## WHAT NEEDS TO BE DONE
Reproduce exactly the lines that run from the start of the records below to the line with "sinks = 0.5", inclusive.

(Collected data entries)
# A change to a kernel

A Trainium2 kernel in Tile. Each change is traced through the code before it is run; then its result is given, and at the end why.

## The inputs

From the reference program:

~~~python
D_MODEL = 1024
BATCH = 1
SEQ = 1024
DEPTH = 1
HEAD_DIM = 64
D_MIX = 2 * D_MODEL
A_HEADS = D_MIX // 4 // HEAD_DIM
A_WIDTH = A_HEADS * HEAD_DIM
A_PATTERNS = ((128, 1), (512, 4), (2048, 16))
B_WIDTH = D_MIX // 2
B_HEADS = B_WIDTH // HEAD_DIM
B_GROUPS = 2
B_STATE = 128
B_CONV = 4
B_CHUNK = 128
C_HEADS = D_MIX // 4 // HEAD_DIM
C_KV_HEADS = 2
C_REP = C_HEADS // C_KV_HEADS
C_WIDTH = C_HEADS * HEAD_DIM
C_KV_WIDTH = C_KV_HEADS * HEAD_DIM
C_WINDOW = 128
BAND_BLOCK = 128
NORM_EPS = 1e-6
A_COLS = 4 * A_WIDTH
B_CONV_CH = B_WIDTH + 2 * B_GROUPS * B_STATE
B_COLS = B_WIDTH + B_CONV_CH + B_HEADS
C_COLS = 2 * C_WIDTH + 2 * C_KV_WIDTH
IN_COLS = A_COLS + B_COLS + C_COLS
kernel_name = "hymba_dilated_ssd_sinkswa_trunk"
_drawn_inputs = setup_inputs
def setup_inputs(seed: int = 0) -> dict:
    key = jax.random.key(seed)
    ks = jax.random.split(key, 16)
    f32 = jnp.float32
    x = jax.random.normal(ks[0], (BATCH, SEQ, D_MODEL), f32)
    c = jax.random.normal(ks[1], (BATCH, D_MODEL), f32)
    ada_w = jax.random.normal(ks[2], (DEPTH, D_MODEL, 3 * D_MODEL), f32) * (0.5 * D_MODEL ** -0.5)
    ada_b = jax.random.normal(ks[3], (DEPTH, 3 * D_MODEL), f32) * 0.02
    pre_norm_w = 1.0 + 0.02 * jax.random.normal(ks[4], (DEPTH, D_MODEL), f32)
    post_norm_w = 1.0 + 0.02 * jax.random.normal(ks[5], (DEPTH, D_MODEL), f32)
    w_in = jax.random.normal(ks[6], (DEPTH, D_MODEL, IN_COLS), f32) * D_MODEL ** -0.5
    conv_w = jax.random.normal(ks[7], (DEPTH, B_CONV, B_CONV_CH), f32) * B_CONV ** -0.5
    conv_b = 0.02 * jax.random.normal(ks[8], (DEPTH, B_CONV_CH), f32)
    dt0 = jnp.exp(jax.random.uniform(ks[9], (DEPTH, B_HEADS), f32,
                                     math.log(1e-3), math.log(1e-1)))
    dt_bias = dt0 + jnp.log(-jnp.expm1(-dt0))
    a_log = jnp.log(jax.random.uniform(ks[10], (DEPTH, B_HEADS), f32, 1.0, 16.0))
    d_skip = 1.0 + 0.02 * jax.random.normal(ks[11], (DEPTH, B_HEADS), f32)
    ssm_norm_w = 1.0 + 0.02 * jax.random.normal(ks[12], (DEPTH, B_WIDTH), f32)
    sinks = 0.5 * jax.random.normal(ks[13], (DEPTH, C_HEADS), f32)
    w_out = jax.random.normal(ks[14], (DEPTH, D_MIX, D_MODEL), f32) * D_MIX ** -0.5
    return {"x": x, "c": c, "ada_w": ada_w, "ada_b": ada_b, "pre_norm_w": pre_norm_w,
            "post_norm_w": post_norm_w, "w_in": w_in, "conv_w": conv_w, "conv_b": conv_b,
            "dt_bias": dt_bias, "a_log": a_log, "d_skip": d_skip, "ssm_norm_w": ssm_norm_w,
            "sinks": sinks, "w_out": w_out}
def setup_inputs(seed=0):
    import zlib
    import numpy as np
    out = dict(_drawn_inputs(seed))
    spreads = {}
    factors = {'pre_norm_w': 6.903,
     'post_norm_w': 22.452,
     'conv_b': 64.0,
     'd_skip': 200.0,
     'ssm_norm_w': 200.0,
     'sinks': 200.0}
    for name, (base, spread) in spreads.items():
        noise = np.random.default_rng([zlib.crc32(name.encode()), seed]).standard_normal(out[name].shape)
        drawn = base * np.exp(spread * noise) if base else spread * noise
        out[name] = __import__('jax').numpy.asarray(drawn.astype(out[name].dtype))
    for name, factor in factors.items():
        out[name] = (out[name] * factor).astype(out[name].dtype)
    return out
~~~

## FINISHED TASK
# A change to a kernel

A Trainium2 kernel in Tile. Each change is traced through the code before it is run; then its result is given, and at the end why.

## The inputs

From the reference program:

~~~python
D_MODEL = 1024
BATCH = 1
SEQ = 1024
DEPTH = 1
HEAD_DIM = 64
D_MIX = 2 * D_MODEL
A_HEADS = D_MIX // 4 // HEAD_DIM
A_WIDTH = A_HEADS * HEAD_DIM
A_PATTERNS = ((128, 1), (512, 4), (2048, 16))
B_WIDTH = D_MIX // 2
B_HEADS = B_WIDTH // HEAD_DIM
B_GROUPS = 2
B_STATE = 128
B_CONV = 4
B_CHUNK = 128
C_HEADS = D_MIX // 4 // HEAD_DIM
C_KV_HEADS = 2
C_REP = C_HEADS // C_KV_HEADS
C_WIDTH = C_HEADS * HEAD_DIM
C_KV_WIDTH = C_KV_HEADS * HEAD_DIM
C_WINDOW = 128
BAND_BLOCK = 128
NORM_EPS = 1e-6
A_COLS = 4 * A_WIDTH
B_CONV_CH = B_WIDTH + 2 * B_GROUPS * B_STATE
B_COLS = B_WIDTH + B_CONV_CH + B_HEADS
C_COLS = 2 * C_WIDTH + 2 * C_KV_WIDTH
IN_COLS = A_COLS + B_COLS + C_COLS
kernel_name = "hymba_dilated_ssd_sinkswa_trunk"
_drawn_inputs = setup_inputs
def setup_inputs(seed: int = 0) -> dict:
    key = jax.random.key(seed)
    ks = jax.random.split(key, 16)
    f32 = jnp.float32
    x = jax.random.normal(ks[0], (BATCH, SEQ, D_MODEL), f32)
    c = jax.random.normal(ks[1], (BATCH, D_MODEL), f32)
    ada_w = jax.random.normal(ks[2], (DEPTH, D_MODEL, 3 * D_MODEL), f32) * (0.5 * D_MODEL ** -0.5)
    ada_b = jax.random.normal(ks[3], (DEPTH, 3 * D_MODEL), f32) * 0.02
    pre_norm_w = 1.0 + 0.02 * jax.random.normal(ks[4], (DEPTH, D_MODEL), f32)
    post_norm_w = 1.0 + 0.02 * jax.random.normal(ks[5], (DEPTH, D_MODEL), f32)
    w_in = jax.random.normal(ks[6], (DEPTH, D_MODEL, IN_COLS), f32) * D_MODEL ** -0.5
    conv_w = jax.random.normal(ks[7], (DEPTH, B_CONV, B_CONV_CH), f32) * B_CONV ** -0.5
    conv_b = 0.02 * jax.random.normal(ks[8], (DEPTH, B_CONV_CH), f32)
    dt0 = jnp.exp(jax.random.uniform(ks[9], (DEPTH, B_HEADS), f32,
                                     math.log(1e-3), math.log(1e-1)))
    dt_bias = dt0 + jnp.log(-jnp.expm1(-dt0))
    a_log = jnp.log(jax.random.uniform(ks[10], (DEPTH, B_HEADS), f32, 1.0, 16.0))
    d_skip = 1.0 + 0.02 * jax.random.normal(ks[11], (DEPTH, B_HEADS), f32)
    ssm_norm_w = 1.0 + 0.02 * jax.random.normal(ks[12], (DEPTH, B_WIDTH), f32)
    sinks = 0.5 * jax.random.normal(ks[13], (DEPTH, C_HEADS), f32)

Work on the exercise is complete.